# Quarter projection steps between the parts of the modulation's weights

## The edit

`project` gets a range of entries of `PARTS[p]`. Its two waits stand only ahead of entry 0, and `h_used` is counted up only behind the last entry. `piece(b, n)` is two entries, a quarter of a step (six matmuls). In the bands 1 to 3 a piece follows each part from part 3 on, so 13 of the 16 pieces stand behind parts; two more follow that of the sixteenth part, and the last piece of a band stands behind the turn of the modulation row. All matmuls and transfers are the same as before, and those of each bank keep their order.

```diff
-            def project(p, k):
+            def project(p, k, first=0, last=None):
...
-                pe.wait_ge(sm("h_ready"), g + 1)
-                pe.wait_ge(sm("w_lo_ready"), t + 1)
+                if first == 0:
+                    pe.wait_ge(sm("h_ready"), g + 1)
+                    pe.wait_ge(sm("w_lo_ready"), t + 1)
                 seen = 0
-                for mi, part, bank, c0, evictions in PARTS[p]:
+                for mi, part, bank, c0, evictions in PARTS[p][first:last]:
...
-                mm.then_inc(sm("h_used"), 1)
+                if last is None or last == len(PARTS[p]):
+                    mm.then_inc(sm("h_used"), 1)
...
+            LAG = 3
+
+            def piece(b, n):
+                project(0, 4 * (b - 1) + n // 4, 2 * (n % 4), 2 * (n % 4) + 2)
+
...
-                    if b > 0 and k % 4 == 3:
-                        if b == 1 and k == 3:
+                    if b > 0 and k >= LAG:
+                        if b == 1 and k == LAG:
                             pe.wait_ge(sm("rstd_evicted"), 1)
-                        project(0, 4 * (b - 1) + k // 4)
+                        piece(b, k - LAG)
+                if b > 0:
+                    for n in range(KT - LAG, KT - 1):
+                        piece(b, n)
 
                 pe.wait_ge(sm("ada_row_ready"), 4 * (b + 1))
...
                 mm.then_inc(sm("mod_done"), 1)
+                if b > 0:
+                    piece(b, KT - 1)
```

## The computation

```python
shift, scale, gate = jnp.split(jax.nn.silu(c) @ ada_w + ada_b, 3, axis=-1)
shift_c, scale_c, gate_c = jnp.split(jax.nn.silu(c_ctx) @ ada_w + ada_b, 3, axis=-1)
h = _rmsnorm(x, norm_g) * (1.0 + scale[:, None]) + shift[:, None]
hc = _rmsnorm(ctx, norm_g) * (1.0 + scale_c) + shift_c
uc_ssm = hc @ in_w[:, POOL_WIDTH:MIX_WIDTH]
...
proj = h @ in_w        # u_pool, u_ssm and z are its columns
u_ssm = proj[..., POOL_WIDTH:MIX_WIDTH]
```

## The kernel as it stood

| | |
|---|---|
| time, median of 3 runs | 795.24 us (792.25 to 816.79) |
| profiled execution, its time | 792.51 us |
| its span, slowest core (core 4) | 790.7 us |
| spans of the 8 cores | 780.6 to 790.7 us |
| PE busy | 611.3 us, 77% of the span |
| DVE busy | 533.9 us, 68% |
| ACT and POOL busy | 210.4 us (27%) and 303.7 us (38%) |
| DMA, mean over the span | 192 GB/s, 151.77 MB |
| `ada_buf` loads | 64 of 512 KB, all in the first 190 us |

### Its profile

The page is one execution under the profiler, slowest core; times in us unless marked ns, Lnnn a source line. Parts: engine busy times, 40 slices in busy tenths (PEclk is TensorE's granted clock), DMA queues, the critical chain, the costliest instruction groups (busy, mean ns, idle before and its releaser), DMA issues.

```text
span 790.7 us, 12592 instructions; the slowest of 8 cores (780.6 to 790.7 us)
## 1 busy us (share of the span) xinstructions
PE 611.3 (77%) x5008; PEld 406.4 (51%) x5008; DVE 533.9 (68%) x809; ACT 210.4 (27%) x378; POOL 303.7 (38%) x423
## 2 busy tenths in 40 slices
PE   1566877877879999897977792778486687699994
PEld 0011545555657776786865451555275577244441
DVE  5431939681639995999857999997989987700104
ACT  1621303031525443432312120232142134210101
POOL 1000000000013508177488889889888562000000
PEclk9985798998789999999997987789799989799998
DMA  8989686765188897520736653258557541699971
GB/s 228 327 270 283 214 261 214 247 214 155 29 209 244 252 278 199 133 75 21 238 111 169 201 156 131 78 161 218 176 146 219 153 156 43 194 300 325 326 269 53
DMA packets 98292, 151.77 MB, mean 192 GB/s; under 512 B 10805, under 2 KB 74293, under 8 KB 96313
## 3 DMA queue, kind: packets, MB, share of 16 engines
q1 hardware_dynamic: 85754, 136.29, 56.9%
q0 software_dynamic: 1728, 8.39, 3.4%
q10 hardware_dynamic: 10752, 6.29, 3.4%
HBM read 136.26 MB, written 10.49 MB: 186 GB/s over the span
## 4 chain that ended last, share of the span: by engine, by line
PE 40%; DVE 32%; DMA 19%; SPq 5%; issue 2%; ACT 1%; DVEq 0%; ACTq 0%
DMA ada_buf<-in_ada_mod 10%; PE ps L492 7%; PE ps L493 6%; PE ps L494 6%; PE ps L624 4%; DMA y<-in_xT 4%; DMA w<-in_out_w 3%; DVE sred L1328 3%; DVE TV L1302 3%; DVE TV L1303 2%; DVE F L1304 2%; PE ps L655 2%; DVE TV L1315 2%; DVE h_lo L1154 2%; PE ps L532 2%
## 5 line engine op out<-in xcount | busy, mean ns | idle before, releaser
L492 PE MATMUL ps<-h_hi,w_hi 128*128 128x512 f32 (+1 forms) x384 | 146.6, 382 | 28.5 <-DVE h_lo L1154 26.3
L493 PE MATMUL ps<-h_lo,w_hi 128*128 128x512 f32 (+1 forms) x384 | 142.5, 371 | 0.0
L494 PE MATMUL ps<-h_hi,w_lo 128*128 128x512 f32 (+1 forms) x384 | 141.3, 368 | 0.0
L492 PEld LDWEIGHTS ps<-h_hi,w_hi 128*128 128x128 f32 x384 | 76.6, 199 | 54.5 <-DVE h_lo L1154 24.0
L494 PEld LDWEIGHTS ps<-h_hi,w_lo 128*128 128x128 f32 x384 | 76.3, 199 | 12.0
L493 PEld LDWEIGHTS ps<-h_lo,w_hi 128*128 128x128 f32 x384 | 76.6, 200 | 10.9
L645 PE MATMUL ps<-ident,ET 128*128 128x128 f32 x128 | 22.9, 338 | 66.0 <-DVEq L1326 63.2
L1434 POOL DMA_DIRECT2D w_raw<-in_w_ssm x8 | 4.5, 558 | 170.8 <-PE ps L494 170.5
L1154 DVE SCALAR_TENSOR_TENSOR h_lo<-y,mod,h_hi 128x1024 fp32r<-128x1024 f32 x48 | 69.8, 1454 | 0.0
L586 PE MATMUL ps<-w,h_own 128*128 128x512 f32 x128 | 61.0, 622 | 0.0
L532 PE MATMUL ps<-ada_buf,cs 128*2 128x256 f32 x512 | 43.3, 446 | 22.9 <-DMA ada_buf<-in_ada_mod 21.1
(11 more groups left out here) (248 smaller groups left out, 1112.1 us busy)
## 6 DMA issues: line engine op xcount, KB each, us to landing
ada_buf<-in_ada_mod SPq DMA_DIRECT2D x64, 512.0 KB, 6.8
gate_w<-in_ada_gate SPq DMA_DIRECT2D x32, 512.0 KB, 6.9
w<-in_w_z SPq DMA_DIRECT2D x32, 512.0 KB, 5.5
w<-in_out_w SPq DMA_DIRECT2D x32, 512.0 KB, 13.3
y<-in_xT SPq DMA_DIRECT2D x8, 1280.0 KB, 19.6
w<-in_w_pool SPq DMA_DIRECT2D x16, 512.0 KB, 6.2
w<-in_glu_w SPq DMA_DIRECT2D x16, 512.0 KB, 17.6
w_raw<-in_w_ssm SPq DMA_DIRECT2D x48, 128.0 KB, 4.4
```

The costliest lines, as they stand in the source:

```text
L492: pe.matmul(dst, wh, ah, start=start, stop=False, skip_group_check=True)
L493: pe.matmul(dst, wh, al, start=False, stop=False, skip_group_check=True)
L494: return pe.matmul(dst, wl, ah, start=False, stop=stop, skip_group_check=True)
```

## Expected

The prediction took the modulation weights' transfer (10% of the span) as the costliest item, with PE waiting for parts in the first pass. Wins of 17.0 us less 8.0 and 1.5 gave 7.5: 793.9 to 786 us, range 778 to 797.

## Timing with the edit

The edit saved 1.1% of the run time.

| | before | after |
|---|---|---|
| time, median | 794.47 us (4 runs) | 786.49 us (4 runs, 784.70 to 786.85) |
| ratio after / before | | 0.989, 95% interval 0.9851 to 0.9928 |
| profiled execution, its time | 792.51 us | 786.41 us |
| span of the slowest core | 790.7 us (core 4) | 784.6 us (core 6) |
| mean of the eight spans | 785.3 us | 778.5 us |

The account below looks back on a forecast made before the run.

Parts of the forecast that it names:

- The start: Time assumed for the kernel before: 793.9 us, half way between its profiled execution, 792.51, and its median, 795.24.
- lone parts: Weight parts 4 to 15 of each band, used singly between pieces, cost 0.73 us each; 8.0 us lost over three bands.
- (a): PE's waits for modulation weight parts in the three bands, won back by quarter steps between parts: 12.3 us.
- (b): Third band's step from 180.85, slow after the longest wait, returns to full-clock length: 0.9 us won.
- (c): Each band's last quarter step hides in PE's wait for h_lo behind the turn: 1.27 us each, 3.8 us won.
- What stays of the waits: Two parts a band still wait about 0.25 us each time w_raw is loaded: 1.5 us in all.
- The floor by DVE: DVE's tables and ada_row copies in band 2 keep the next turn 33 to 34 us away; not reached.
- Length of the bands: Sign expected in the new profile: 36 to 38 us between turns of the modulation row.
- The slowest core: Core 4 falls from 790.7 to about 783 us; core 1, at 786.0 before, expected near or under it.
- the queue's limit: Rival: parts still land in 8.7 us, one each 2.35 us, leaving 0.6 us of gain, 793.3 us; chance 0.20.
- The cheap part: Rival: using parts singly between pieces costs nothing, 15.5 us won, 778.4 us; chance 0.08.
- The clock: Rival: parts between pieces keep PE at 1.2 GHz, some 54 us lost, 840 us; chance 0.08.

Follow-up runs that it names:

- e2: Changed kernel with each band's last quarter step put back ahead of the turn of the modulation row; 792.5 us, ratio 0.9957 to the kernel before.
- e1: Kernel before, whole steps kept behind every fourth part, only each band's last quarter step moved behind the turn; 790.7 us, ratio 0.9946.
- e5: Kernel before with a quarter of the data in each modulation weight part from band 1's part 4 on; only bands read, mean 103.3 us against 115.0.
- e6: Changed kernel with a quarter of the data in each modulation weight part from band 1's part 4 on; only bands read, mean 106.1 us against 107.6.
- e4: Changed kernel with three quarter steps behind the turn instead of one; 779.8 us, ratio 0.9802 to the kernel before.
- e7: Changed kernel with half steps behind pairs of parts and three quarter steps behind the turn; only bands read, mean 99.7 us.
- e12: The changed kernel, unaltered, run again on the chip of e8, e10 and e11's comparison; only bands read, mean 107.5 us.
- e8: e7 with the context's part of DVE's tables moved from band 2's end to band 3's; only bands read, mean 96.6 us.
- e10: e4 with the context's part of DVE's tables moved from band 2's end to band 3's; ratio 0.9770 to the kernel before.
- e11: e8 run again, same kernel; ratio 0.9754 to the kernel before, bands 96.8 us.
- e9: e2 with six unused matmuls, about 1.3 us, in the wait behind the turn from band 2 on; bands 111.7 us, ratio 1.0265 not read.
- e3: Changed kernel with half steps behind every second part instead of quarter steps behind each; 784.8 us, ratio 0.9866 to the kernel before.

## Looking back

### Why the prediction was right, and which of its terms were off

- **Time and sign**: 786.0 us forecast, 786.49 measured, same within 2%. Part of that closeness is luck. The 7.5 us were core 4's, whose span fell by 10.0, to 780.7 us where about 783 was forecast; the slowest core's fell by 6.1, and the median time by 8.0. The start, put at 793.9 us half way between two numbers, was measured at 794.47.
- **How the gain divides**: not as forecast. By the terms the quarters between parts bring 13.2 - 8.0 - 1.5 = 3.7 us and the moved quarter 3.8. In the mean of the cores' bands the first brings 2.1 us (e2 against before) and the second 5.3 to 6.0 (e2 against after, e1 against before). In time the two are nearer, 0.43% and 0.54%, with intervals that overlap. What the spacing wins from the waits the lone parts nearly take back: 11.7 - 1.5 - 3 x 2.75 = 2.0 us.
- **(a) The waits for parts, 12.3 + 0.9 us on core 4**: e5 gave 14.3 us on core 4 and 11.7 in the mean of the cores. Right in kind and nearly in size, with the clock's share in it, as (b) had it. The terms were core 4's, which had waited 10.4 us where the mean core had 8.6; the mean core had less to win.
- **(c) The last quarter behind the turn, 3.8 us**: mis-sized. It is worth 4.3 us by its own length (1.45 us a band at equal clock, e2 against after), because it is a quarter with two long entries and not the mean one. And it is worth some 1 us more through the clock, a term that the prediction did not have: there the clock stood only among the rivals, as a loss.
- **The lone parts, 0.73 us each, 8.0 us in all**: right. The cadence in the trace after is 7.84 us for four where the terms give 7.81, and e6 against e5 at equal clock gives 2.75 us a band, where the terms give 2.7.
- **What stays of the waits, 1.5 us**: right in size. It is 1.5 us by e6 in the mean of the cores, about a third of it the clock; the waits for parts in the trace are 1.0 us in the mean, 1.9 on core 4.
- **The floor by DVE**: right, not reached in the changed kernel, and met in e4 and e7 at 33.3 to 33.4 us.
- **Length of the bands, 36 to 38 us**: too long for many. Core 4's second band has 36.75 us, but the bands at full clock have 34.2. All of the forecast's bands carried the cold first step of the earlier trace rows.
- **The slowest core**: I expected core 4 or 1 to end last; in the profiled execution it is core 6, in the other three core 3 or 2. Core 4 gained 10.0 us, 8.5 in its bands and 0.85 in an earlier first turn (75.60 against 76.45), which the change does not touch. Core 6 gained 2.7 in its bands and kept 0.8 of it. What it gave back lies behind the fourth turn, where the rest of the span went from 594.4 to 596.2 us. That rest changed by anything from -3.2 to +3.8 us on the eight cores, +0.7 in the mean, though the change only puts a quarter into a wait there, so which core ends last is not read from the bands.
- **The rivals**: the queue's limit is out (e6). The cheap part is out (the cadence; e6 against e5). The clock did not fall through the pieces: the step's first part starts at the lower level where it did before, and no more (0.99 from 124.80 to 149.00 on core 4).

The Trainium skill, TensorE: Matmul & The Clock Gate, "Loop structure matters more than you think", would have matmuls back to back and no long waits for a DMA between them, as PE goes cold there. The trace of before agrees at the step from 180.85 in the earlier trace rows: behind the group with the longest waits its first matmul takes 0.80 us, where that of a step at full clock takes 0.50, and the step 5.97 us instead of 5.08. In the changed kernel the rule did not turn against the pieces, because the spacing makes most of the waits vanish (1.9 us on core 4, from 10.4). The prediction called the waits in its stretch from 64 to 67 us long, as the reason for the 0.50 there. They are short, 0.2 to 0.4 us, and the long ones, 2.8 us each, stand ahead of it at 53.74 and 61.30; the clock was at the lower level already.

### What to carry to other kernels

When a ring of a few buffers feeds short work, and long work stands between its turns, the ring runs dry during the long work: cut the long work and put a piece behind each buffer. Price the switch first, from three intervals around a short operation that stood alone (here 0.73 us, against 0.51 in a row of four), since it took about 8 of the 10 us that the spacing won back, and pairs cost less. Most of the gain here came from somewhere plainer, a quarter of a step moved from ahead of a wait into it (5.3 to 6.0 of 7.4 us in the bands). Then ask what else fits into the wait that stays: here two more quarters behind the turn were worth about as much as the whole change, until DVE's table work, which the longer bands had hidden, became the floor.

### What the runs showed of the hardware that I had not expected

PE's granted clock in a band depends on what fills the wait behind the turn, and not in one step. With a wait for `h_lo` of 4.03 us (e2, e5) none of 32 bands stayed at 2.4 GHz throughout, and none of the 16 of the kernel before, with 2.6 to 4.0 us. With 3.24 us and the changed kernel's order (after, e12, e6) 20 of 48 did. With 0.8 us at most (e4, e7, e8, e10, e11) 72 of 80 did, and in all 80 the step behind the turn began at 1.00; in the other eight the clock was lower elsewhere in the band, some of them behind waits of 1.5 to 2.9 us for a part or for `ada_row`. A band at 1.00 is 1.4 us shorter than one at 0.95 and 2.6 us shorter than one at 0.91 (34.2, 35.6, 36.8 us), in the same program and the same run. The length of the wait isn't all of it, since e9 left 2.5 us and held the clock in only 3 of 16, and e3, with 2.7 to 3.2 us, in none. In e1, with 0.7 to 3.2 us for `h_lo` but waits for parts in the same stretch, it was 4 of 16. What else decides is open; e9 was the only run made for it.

● ● ● ● ●

**WHAT NEEDS TO BE DONE**
Look above for the line holding "- **Time and", then set down exactly that line and every line after it up to and including the line holding "- **(a) The waits", with nothing else.

**SOLUTION BELOW**
- **Time and sign**: 786.0 us forecast, 786.49 measured, same within 2%. Part of that closeness is luck. The 7.5 us were core 4's, whose span fell by 10.0, to 780.7 us where about 783 was forecast; the slowest core's fell by 6.1, and the median time by 8.0. The start, put at 793.9 us half way between two numbers, was measured at 794.47.
- **How the gain divides**: not as forecast. By the terms the quarters between parts bring 13.2 - 8.0 - 1.5 = 3.7 us and the moved quarter 3.8. In the mean of the cores' bands the first brings 2.1 us (e2 against before) and the second 5.3 to 6.0 (e2 against after, e1 against before). In time the two are nearer, 0.43% and 0.54%, with intervals that overlap. What the spacing wins from the waits the lone parts nearly take back: 11.7 - 1.5 - 3 x 2.75 = 2.0 us.
- **(a) The waits for parts, 12.3 + 0.9 us on core 4**: e5 gave 14.3 us on core 4 and 11.7 in the mean of the cores. Right in kind and nearly in size, with the clock's share in it, as (b) had it. The terms were core 4's, which had waited 10.4 us where the mean core had 8.6; the mean core had less to win.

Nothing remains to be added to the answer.